Information:
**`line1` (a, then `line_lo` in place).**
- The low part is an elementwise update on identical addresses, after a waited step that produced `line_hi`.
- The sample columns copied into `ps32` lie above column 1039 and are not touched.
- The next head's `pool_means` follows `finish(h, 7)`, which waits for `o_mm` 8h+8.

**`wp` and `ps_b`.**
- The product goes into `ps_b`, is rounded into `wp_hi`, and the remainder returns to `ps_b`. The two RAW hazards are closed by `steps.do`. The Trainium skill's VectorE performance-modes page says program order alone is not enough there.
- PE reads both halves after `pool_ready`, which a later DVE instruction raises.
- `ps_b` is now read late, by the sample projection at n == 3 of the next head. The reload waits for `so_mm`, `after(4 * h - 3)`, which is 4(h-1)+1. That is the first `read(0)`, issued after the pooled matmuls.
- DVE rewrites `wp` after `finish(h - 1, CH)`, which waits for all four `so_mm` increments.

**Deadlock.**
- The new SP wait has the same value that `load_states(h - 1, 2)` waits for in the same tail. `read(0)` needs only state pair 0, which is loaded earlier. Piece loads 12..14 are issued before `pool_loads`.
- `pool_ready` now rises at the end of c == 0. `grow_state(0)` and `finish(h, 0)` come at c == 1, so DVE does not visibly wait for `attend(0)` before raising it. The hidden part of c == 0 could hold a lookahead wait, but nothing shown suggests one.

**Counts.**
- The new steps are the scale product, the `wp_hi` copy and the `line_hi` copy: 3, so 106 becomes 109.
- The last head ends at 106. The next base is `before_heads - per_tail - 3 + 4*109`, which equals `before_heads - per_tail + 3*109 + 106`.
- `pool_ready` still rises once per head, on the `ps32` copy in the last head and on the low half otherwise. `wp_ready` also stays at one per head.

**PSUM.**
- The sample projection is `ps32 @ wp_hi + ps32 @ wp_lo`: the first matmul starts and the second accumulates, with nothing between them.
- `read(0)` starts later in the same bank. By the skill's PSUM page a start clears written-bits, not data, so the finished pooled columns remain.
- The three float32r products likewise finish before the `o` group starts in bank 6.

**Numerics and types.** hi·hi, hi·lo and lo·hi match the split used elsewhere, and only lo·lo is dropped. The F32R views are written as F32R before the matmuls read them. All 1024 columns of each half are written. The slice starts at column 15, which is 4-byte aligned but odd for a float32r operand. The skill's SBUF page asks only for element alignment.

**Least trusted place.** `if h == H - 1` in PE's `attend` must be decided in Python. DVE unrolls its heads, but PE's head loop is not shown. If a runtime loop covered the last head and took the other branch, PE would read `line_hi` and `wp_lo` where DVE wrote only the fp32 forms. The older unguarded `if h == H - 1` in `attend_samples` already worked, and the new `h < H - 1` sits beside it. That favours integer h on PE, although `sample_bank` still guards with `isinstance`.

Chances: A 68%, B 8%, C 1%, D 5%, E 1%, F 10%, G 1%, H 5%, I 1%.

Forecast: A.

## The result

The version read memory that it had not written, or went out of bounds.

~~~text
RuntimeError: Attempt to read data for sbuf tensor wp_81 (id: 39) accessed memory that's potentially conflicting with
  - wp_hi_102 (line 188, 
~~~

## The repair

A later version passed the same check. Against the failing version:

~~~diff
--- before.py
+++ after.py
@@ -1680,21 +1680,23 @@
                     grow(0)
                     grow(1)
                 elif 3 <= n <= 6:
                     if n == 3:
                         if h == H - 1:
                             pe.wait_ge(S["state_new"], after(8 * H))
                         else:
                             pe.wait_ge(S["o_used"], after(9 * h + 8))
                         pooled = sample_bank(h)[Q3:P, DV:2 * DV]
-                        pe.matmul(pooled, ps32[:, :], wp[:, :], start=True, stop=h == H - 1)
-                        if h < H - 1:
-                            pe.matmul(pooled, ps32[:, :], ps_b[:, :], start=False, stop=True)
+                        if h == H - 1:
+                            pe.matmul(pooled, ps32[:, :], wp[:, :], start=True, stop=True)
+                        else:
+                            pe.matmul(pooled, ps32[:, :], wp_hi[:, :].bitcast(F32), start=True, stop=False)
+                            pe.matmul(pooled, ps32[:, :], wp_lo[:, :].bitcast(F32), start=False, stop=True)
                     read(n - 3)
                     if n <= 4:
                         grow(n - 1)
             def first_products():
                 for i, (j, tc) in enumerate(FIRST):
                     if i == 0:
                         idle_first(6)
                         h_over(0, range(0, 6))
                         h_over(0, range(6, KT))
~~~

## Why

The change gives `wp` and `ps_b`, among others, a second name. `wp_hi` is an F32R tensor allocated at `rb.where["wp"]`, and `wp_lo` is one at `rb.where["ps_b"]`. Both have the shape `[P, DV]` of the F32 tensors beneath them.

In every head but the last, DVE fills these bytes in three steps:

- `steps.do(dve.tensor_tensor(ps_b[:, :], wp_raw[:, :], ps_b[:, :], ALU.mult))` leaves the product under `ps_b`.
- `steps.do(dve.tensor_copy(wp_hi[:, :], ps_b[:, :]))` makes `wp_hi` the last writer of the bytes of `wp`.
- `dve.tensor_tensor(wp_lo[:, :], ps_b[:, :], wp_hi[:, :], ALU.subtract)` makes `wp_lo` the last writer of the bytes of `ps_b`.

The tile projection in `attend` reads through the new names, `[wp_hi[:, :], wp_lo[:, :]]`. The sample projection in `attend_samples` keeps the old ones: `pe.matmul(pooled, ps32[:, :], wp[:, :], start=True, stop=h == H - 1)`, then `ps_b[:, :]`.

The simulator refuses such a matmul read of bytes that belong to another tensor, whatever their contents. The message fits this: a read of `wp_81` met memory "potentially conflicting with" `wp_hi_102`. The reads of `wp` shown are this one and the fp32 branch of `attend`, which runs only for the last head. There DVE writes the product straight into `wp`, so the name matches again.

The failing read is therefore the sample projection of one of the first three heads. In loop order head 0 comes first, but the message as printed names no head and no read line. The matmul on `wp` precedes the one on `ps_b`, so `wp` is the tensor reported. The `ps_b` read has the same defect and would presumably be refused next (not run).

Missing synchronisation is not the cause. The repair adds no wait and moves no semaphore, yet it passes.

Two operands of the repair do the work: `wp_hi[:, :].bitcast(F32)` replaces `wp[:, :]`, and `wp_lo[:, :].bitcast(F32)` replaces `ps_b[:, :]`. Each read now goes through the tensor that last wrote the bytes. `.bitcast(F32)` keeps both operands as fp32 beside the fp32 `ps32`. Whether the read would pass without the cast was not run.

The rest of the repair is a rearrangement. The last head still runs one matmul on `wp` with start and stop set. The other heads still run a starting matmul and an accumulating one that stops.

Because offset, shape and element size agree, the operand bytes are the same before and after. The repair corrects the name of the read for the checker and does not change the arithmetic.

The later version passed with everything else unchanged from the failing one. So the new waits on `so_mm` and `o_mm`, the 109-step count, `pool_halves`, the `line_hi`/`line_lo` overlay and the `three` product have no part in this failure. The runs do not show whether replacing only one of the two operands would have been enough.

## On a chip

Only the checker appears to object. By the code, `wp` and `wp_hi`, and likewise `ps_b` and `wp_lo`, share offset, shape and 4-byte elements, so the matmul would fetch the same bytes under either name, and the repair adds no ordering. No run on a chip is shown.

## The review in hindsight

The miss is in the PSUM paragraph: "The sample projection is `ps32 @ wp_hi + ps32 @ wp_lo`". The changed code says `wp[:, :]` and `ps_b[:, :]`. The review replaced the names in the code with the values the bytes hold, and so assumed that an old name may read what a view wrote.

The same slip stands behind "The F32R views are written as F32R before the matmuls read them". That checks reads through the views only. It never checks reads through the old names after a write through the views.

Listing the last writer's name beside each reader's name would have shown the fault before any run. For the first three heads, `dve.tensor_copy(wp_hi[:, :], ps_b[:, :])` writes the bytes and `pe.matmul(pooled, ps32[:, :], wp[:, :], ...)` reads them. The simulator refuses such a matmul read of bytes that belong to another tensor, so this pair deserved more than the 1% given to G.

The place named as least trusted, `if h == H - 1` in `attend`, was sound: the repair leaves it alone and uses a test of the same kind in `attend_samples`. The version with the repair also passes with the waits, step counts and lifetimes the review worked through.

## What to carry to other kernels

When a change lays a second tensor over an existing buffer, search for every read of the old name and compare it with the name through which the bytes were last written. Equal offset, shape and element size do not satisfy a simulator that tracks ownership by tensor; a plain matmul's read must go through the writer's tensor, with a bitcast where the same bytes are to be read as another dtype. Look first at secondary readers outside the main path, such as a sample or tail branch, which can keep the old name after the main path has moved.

Description of the task: Find and show each line of the listing with the word "also".

Response area:
- `pool_ready` still rises once per head, on the `ps32` copy in the last head and on the low half otherwise. `wp_ready` also stays at one per head.
The place named as least trusted, `if h == H - 1` in `attend`, was sound: the repair leaves it alone and uses a test of the same kind in `attend_samples`. The version with the repair also passes with the waits, step counts and lifetimes the review worked through.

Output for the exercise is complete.